MATERIAL PROVIDED Start Marker
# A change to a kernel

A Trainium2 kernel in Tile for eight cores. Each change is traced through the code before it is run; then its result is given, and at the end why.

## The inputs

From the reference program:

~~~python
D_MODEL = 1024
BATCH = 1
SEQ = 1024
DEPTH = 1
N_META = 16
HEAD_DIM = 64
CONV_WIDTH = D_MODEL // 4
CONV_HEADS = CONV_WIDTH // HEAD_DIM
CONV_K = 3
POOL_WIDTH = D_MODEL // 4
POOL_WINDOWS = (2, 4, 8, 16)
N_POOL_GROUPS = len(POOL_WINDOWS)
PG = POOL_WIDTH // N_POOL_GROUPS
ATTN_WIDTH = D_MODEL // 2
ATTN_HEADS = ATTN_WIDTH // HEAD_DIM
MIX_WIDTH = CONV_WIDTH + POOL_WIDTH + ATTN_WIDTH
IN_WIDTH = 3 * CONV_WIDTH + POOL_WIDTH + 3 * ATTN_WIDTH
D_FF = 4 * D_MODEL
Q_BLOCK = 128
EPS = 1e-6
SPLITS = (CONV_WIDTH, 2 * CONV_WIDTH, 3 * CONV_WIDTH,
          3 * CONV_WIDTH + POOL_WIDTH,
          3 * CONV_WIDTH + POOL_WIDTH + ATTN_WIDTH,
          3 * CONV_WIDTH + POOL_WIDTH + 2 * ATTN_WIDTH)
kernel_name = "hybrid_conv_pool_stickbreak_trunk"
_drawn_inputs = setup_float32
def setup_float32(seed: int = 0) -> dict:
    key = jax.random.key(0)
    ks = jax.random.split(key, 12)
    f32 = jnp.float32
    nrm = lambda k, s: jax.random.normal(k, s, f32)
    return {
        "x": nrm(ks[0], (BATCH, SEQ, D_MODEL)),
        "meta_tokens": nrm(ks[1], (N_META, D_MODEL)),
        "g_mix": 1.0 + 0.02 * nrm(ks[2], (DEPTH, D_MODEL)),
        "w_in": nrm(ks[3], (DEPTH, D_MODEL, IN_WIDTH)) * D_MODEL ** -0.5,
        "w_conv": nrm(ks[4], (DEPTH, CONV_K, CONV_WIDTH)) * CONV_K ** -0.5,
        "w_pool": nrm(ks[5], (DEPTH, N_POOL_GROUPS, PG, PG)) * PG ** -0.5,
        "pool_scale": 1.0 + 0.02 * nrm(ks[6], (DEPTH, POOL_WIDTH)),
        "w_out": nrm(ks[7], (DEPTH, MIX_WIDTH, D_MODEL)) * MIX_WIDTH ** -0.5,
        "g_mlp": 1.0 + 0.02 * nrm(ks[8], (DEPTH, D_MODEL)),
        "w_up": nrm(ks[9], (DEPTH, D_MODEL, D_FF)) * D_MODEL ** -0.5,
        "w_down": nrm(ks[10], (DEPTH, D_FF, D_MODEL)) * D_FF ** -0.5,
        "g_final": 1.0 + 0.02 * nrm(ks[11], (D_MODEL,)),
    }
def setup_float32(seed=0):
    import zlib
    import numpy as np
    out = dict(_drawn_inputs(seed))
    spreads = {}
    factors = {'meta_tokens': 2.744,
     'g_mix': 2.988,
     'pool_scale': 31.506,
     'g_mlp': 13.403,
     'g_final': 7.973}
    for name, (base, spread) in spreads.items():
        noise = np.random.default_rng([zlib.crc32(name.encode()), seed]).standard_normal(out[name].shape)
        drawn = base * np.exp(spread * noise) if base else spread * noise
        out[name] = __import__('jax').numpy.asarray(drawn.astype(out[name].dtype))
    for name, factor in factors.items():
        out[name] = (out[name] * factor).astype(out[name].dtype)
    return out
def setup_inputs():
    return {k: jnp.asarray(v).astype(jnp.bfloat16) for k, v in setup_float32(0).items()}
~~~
MATERIAL PROVIDED End Marker
MATERIAL PROVIDED Start Marker
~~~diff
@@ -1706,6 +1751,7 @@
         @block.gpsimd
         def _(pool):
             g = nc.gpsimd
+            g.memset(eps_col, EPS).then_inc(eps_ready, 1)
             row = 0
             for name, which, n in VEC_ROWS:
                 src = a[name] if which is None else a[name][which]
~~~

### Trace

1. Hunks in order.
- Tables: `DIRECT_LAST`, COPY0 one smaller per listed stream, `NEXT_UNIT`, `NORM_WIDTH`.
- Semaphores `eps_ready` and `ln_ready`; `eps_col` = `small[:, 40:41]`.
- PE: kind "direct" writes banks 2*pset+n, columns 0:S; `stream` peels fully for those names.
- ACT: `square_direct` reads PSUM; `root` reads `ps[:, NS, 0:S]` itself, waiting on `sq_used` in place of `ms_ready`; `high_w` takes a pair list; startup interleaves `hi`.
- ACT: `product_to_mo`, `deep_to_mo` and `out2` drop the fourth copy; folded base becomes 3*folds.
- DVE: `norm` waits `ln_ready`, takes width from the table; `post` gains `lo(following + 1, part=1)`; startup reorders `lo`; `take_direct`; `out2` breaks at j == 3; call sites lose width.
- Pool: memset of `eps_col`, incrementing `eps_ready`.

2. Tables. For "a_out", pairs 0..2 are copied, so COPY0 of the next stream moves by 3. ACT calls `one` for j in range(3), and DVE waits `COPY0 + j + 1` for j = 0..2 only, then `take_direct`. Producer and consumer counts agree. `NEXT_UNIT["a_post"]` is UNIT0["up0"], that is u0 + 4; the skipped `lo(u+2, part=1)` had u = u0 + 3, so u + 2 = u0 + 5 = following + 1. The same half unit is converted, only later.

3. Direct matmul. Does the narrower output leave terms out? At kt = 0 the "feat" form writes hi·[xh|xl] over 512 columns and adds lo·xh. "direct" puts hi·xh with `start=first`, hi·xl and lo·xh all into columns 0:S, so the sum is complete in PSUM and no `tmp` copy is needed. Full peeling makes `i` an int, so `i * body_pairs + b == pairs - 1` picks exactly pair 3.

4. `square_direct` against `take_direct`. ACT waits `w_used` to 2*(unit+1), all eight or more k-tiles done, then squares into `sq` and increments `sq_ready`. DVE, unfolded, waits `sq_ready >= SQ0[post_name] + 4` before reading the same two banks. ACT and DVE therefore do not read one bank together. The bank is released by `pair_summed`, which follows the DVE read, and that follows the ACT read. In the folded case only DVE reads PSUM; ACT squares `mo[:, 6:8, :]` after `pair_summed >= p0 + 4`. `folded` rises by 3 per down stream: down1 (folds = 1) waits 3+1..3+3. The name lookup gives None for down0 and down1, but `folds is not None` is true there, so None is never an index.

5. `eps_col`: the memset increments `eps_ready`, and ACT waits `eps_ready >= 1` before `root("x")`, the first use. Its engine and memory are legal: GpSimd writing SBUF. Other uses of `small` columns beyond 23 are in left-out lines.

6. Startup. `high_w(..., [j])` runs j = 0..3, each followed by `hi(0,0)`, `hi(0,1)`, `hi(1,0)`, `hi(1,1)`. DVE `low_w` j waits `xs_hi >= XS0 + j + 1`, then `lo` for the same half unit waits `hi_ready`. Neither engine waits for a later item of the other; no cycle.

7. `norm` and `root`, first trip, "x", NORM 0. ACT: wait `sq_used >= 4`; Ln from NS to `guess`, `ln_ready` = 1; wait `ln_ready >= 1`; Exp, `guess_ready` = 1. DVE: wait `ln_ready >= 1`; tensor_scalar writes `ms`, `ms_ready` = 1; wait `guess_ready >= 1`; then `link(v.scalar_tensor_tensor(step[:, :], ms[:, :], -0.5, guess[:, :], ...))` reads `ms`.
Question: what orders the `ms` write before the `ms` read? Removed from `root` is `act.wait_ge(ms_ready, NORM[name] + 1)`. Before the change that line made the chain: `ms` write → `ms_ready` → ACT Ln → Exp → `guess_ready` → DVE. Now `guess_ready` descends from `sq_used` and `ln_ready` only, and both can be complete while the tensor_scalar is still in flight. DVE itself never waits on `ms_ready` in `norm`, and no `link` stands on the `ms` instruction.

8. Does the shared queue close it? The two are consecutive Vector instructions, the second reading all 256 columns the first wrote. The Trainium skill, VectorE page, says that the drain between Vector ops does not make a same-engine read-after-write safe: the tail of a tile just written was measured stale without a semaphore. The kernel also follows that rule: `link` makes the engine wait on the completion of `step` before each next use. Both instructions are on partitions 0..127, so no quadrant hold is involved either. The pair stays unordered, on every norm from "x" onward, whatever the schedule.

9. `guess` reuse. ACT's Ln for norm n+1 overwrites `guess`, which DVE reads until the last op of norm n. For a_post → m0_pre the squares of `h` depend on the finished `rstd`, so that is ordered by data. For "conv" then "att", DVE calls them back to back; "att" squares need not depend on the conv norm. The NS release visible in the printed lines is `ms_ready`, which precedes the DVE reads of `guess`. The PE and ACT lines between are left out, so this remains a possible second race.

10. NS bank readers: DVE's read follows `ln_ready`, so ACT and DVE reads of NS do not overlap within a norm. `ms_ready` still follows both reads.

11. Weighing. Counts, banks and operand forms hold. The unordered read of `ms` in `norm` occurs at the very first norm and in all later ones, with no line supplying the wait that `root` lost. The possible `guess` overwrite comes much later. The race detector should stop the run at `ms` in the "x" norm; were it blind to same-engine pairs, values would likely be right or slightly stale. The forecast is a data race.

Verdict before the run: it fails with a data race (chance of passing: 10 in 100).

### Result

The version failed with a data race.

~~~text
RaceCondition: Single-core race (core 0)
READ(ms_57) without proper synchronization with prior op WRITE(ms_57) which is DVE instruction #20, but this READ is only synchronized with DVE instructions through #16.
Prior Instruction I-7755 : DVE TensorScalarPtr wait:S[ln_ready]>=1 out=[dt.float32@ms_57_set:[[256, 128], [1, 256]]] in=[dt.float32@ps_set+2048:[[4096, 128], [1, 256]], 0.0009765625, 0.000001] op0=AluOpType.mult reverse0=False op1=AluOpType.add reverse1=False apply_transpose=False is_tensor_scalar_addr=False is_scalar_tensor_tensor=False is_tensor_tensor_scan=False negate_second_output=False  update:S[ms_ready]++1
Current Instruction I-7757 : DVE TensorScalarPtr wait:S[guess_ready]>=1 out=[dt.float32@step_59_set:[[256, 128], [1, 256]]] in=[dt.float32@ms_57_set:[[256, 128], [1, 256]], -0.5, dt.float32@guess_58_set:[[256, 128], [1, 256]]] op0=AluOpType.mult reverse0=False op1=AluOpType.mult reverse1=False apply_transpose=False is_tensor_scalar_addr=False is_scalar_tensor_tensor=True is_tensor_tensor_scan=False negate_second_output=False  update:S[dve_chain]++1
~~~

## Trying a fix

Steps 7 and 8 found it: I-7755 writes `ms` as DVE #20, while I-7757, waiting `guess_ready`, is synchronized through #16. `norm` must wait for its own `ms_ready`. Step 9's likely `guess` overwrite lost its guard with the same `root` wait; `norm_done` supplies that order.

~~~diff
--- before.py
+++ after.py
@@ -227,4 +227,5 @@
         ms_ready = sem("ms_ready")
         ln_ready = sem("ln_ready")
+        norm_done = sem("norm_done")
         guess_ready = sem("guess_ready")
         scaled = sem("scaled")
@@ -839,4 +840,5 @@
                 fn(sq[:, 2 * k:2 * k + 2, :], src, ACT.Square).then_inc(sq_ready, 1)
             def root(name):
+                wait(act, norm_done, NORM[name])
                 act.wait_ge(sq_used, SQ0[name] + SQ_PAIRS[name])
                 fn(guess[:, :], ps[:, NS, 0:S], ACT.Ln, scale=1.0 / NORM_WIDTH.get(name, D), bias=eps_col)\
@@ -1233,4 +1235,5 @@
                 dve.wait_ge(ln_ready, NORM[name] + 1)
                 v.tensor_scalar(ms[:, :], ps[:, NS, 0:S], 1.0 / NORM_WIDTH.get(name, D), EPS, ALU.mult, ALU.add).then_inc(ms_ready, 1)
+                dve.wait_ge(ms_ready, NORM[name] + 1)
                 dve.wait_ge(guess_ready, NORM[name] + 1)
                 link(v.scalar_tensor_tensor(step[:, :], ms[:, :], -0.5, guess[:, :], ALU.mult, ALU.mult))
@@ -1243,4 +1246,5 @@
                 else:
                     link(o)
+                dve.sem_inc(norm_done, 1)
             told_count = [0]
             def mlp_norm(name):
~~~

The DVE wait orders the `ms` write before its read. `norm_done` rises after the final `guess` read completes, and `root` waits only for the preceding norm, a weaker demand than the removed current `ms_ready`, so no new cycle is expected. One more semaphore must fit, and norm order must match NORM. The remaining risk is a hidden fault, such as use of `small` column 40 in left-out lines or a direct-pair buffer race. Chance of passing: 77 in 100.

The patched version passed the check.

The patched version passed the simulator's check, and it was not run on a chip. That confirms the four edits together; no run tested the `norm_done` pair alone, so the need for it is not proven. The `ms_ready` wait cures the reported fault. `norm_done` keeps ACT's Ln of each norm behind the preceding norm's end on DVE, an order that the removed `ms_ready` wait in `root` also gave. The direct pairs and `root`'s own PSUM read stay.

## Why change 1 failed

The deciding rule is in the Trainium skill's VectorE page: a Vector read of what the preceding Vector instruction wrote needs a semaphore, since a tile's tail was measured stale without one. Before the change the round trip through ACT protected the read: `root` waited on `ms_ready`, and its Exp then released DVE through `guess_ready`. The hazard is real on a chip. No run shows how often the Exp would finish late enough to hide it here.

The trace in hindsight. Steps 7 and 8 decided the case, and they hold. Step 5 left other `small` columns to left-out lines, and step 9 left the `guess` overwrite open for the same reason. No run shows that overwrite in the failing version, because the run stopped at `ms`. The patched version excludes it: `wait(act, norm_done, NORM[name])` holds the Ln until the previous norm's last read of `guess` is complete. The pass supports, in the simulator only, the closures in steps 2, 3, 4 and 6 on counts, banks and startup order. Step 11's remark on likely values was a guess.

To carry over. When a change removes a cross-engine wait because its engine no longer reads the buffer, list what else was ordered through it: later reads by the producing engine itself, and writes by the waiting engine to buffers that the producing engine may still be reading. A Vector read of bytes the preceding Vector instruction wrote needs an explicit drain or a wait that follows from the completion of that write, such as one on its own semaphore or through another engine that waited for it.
MATERIAL PROVIDED End Marker
*TO DO*.
Look above for the line containing "The version failed with a data race." and the line containing "READ(ms_57) without proper". Transcribe both, with the lines between them, exactly.

*RESPONSE AREA*.
The version failed with a data race.

~~~text
RaceCondition: Single-core race (core 0)
READ(ms_57) without proper synchronization with prior op WRITE(ms_57) which is DVE instruction #20, but this READ is only synchronized with DVE instructions through #16.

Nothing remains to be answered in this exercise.